Using the records beneath, say how many lines contain the word "residuals", without comment.

========================================================================

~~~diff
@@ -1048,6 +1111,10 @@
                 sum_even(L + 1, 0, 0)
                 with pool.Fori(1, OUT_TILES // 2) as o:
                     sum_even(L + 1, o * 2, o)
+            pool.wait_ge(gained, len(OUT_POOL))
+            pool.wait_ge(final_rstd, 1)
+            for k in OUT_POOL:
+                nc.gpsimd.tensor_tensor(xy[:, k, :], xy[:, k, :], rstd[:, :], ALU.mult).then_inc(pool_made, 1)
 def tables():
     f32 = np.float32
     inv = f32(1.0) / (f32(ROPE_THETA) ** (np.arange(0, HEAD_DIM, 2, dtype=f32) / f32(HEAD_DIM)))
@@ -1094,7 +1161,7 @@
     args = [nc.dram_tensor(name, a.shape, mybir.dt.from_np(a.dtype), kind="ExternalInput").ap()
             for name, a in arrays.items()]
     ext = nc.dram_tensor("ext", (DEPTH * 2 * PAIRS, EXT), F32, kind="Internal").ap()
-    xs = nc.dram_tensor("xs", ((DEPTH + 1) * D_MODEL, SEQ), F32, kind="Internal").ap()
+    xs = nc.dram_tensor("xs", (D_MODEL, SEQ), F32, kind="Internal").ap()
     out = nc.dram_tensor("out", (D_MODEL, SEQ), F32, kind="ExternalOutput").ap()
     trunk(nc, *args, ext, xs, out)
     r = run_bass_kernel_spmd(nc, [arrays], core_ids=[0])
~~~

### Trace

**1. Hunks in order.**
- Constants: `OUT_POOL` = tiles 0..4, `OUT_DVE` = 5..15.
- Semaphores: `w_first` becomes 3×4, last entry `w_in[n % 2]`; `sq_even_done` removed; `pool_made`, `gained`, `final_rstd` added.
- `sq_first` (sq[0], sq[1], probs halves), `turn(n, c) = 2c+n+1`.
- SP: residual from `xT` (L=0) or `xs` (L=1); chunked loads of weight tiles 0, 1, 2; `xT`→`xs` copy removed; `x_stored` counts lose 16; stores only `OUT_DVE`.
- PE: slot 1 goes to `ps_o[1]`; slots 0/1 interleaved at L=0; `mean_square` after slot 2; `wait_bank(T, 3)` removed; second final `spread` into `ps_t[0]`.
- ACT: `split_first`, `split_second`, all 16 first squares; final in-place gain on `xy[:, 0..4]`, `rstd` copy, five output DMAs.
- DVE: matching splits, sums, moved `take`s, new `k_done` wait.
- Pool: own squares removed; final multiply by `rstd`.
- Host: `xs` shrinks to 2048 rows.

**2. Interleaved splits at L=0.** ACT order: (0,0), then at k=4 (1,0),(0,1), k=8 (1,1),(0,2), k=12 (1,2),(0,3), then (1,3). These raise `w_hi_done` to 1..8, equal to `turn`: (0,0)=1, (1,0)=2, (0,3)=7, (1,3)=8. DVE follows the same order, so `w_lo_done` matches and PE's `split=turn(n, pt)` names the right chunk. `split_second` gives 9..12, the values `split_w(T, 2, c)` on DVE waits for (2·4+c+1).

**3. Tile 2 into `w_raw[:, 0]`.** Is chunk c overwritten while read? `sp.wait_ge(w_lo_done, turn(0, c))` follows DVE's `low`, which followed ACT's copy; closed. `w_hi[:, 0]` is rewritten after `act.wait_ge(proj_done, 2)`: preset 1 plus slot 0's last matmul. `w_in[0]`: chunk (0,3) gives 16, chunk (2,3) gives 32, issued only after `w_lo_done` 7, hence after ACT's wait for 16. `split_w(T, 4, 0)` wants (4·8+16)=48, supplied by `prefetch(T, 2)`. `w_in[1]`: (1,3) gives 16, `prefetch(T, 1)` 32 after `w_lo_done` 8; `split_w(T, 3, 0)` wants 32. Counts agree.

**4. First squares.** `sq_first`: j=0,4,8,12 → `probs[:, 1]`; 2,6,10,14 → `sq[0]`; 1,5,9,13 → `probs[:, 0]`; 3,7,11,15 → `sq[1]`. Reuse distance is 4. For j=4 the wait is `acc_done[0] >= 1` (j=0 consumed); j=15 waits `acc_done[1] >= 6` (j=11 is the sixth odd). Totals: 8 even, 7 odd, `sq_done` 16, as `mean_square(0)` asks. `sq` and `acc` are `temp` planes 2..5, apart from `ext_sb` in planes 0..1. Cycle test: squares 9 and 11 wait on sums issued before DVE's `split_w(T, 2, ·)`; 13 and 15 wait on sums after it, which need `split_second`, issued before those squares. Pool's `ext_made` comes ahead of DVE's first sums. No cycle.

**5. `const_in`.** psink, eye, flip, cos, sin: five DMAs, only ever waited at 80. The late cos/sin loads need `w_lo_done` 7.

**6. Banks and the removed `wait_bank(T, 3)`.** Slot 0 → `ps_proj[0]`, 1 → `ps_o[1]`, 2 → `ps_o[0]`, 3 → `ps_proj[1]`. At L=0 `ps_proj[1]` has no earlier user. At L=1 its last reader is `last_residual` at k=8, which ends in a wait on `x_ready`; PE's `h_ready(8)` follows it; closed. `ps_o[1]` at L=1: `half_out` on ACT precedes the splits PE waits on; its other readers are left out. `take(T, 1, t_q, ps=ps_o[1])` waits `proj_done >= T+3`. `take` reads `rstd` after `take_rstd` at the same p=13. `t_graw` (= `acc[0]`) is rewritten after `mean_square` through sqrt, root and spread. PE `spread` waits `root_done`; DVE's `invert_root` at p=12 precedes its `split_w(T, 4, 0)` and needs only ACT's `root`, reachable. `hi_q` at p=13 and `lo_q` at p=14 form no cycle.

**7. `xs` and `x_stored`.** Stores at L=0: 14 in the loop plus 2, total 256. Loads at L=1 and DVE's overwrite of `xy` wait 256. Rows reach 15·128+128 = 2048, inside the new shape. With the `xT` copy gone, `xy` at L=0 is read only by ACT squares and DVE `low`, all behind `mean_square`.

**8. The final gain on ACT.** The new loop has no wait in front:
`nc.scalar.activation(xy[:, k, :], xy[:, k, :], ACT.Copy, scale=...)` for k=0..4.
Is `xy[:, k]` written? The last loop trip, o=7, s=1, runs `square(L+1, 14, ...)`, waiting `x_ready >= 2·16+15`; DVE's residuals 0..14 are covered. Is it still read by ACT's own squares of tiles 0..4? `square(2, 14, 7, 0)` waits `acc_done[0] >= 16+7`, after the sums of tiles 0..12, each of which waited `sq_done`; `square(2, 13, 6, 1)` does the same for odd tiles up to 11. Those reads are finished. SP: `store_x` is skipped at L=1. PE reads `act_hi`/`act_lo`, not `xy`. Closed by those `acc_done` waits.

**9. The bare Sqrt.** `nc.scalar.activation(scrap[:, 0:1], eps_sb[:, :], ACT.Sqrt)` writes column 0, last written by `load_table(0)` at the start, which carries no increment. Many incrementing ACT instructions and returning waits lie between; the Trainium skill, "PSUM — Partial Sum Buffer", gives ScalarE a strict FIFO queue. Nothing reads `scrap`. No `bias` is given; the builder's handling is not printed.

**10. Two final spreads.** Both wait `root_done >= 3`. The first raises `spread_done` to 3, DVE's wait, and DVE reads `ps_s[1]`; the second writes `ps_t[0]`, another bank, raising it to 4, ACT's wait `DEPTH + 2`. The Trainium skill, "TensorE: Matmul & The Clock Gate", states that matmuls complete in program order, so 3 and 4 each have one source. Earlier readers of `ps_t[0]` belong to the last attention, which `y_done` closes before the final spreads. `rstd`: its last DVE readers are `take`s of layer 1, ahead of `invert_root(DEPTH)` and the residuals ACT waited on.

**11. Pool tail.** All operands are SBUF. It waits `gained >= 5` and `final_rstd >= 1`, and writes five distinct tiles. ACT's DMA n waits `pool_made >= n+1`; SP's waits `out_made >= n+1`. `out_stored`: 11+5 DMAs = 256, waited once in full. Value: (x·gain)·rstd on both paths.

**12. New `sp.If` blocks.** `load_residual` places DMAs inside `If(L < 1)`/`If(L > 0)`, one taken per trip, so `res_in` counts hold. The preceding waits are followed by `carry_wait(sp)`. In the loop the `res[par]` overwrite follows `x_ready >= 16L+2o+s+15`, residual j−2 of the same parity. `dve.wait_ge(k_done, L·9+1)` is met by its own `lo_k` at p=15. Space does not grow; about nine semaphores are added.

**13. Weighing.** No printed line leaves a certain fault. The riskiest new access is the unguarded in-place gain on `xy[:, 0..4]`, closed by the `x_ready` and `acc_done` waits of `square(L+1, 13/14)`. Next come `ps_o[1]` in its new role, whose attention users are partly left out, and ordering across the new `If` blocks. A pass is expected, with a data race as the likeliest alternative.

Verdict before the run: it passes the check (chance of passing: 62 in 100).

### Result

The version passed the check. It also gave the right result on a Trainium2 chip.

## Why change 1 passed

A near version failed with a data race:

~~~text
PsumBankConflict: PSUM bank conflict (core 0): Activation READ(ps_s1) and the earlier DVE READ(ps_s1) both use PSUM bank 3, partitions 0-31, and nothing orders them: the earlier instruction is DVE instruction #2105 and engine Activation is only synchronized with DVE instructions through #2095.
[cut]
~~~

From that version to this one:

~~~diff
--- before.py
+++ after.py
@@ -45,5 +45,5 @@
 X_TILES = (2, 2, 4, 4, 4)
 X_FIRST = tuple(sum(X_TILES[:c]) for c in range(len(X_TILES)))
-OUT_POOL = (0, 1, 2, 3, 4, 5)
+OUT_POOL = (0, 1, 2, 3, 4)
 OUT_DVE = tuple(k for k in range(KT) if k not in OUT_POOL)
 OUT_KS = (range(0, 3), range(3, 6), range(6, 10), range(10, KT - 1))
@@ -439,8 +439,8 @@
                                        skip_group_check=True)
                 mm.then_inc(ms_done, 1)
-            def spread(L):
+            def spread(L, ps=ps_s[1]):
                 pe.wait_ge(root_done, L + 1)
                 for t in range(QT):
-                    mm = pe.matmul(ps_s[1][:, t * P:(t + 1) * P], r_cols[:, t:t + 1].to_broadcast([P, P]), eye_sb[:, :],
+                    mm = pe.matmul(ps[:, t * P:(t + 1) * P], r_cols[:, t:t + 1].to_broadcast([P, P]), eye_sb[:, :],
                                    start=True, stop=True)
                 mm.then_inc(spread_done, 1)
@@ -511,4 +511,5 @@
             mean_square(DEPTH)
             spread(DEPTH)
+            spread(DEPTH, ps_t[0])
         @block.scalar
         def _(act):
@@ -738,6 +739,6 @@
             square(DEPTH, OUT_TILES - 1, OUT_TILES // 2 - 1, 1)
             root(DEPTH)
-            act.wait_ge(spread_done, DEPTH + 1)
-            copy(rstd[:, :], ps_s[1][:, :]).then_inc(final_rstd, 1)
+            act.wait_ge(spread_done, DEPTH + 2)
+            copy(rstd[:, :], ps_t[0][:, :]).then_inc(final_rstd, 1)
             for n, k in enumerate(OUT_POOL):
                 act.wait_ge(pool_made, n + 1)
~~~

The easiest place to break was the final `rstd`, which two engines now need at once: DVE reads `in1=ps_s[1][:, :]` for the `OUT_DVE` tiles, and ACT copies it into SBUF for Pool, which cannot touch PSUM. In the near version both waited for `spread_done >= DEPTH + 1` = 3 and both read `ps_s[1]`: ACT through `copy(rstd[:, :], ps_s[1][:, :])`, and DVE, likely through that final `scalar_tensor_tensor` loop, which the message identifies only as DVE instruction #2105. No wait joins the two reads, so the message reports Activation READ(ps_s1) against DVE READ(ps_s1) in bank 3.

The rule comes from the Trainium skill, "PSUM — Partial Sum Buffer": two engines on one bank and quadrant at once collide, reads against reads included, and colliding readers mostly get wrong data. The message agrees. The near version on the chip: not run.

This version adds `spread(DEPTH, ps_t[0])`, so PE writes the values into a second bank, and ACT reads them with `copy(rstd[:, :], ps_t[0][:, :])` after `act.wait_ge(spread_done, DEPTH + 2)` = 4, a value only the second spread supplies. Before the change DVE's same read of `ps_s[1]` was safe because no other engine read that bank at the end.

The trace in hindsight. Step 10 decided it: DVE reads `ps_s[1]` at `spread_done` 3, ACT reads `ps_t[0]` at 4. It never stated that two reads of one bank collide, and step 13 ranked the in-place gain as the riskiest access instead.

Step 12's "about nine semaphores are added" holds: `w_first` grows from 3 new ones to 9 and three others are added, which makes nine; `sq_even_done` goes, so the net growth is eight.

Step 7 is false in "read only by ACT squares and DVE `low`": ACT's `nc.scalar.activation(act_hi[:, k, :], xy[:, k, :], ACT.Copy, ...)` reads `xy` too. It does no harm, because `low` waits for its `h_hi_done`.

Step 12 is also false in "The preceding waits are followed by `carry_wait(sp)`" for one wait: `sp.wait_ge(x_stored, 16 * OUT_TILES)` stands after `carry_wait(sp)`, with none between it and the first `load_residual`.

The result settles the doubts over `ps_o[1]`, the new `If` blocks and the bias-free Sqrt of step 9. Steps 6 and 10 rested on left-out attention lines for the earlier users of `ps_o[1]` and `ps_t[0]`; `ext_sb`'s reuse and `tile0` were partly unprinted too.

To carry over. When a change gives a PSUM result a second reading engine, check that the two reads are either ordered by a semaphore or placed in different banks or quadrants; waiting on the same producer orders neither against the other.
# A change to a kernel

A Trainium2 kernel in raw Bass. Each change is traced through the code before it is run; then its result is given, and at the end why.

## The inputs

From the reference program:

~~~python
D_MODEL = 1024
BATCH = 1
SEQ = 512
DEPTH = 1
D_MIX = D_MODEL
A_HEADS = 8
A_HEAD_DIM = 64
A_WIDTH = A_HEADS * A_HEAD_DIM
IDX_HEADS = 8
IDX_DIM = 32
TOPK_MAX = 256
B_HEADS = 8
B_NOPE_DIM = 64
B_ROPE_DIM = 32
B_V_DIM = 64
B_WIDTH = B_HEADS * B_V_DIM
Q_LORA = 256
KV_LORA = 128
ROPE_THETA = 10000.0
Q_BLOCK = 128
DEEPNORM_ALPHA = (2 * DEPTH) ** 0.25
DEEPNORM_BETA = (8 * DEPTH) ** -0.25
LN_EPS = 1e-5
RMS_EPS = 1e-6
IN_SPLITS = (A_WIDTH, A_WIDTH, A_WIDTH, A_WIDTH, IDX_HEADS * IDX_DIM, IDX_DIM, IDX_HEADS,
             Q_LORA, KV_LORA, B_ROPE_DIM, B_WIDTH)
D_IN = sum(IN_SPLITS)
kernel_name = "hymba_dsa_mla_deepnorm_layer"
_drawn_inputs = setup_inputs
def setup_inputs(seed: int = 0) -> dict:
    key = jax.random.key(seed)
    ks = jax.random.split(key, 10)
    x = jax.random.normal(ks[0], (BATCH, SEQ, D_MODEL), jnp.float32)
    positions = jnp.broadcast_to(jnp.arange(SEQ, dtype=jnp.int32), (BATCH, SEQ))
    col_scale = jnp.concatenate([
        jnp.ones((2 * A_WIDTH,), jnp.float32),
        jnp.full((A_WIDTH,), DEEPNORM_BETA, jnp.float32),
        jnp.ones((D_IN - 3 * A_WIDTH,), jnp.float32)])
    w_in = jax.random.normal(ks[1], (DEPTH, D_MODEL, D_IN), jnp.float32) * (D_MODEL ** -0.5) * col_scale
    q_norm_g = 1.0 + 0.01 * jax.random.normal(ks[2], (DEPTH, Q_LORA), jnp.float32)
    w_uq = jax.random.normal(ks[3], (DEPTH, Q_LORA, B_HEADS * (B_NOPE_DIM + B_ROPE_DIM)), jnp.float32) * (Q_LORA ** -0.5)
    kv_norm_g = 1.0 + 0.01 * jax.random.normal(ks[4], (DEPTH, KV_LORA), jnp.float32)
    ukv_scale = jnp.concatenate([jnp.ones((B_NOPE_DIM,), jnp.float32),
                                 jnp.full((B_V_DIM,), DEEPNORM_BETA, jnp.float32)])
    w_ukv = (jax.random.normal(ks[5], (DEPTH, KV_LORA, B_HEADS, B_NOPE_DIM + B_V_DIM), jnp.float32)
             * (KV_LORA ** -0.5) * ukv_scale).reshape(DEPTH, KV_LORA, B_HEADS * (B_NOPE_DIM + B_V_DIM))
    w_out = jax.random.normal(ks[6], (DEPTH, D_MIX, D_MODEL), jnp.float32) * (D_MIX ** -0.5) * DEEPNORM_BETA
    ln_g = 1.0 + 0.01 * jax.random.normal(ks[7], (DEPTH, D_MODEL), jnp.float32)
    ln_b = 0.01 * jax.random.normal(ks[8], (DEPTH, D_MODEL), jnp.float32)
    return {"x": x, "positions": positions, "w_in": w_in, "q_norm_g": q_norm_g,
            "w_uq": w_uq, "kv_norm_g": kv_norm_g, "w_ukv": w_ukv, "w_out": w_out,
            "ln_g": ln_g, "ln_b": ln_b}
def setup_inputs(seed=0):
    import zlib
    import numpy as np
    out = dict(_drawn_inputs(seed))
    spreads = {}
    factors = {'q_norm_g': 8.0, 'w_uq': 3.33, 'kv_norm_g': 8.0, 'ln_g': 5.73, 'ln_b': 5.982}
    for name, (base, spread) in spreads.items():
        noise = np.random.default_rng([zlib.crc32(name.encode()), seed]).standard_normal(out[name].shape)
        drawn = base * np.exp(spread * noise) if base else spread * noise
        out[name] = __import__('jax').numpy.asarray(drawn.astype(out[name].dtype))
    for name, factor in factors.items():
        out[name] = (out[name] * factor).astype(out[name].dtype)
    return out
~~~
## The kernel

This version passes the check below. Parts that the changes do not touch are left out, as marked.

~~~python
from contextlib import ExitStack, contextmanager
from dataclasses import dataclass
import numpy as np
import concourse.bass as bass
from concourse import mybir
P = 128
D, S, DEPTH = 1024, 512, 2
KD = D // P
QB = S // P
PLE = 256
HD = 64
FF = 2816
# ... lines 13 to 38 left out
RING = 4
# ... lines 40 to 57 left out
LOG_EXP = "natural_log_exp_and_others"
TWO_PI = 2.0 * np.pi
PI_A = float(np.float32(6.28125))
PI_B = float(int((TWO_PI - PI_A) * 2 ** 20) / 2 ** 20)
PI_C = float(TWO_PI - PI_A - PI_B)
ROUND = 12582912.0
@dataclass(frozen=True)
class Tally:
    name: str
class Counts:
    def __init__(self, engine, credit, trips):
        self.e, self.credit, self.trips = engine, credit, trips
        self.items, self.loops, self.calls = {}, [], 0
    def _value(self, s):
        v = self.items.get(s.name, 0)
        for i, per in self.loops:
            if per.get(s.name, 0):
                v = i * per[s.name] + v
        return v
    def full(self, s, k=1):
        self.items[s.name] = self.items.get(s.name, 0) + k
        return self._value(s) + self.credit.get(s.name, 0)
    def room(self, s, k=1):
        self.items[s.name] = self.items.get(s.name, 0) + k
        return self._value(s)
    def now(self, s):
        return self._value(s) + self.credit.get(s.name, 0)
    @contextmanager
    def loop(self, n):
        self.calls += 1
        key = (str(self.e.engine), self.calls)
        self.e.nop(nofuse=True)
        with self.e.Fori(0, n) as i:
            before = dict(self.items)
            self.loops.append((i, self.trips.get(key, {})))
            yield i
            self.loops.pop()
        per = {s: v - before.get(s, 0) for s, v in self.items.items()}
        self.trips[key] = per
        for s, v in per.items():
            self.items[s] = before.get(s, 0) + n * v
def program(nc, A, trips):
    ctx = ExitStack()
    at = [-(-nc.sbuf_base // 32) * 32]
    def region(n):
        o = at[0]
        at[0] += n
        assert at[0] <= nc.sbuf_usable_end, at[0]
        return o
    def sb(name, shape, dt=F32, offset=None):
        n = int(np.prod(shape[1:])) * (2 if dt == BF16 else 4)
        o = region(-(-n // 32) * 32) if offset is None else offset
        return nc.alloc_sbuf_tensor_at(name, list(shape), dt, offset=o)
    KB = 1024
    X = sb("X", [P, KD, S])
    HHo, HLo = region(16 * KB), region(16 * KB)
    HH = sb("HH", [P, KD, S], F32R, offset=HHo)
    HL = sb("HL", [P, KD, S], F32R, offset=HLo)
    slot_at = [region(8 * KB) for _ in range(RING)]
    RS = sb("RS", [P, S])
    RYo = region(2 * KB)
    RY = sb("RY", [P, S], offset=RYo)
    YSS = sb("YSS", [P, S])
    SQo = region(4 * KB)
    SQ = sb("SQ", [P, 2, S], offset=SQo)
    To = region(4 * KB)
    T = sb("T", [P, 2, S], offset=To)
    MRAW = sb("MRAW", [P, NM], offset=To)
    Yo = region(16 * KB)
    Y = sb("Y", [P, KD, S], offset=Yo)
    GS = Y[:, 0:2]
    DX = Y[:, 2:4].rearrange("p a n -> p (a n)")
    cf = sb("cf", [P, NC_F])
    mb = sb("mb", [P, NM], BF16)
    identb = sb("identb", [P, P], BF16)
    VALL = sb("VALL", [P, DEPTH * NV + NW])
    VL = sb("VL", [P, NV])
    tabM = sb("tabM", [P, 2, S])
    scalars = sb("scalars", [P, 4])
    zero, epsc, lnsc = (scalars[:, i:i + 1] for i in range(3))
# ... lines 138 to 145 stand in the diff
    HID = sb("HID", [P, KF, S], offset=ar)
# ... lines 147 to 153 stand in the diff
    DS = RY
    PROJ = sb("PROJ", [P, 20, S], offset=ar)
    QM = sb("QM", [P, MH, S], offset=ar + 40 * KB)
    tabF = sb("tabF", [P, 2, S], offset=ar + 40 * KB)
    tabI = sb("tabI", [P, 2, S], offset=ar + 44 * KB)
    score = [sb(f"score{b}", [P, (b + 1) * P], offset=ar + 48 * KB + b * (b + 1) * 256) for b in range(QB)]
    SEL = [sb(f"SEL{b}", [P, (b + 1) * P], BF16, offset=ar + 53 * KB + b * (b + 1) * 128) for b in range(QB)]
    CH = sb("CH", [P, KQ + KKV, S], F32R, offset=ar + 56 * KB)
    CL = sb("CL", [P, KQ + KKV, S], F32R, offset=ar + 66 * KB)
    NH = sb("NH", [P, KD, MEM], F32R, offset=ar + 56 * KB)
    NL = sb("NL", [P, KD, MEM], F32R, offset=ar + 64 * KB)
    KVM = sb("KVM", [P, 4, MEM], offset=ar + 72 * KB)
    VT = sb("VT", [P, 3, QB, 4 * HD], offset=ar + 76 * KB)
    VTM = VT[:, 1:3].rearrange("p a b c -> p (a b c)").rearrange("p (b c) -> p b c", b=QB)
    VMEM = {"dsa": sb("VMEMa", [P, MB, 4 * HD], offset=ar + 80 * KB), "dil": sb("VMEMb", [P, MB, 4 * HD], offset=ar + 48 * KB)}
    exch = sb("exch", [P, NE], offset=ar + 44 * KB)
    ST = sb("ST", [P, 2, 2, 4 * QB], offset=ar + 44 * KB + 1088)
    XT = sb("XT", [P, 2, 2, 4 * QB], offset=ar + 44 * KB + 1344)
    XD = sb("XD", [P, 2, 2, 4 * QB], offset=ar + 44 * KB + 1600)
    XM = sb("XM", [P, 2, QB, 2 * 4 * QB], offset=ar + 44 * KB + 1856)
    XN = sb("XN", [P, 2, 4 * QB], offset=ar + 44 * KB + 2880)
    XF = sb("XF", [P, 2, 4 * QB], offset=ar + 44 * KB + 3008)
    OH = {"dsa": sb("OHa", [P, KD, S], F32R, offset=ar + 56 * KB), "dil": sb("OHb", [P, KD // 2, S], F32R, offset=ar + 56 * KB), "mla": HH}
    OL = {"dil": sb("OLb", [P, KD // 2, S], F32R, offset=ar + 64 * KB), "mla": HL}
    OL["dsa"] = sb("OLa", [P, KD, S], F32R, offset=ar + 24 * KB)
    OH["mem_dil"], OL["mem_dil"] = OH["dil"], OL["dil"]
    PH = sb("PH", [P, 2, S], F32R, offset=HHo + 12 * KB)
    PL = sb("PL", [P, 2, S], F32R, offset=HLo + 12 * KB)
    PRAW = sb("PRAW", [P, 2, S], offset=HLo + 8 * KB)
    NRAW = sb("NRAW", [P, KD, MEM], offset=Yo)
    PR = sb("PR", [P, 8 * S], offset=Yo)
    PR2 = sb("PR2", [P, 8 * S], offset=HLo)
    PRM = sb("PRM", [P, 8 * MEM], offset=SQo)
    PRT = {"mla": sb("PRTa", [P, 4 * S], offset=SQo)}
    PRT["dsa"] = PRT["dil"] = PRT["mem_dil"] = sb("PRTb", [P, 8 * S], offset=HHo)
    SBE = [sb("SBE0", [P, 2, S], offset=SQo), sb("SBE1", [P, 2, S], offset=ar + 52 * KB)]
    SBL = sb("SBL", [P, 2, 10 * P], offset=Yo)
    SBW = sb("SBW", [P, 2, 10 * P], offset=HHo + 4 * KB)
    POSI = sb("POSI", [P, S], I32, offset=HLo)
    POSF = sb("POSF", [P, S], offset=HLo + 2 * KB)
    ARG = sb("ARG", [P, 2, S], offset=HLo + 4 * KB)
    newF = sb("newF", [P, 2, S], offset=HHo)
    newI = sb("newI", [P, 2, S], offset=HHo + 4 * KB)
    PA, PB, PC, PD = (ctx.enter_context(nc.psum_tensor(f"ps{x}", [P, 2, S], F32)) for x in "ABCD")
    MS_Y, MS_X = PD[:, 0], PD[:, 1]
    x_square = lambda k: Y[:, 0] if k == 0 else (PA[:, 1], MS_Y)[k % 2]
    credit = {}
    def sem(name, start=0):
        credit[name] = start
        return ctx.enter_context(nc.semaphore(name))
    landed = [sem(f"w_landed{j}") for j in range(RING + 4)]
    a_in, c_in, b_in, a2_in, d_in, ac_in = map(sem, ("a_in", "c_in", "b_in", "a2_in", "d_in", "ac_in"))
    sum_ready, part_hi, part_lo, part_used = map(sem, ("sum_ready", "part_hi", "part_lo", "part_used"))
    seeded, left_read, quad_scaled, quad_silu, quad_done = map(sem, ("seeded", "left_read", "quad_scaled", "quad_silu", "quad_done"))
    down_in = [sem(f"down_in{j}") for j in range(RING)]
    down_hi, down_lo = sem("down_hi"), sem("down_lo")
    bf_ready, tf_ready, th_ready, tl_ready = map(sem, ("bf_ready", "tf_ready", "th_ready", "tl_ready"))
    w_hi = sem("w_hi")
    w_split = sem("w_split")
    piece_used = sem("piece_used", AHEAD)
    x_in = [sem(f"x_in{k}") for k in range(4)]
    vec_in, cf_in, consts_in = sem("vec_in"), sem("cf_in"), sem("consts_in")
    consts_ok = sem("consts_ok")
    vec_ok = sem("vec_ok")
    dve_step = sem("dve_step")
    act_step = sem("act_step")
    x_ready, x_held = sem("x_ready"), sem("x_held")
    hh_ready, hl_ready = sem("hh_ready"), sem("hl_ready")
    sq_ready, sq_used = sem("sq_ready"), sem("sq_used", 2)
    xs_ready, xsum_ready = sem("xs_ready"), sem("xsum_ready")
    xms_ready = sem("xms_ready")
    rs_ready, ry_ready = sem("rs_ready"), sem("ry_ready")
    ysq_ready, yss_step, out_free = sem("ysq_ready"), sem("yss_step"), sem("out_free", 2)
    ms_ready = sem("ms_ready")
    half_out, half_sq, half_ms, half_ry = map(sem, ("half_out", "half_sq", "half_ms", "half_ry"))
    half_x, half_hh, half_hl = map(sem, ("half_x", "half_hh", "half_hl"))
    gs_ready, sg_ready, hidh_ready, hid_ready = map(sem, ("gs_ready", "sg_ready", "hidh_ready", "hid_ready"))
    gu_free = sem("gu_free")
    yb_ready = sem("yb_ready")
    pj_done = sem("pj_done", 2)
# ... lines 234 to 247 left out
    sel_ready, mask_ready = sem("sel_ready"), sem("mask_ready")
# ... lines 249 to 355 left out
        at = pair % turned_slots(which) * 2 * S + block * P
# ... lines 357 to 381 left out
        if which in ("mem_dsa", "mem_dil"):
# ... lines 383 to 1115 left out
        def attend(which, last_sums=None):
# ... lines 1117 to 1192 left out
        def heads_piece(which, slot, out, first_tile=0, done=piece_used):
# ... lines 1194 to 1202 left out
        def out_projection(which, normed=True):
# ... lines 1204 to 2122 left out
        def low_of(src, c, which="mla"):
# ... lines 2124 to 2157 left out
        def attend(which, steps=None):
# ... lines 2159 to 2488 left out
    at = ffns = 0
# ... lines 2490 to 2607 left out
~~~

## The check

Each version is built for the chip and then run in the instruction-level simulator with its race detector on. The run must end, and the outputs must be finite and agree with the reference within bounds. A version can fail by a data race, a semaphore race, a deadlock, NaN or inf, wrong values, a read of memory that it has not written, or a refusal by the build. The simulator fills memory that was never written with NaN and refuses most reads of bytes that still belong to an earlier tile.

========================================================================

- Exercise answer -
2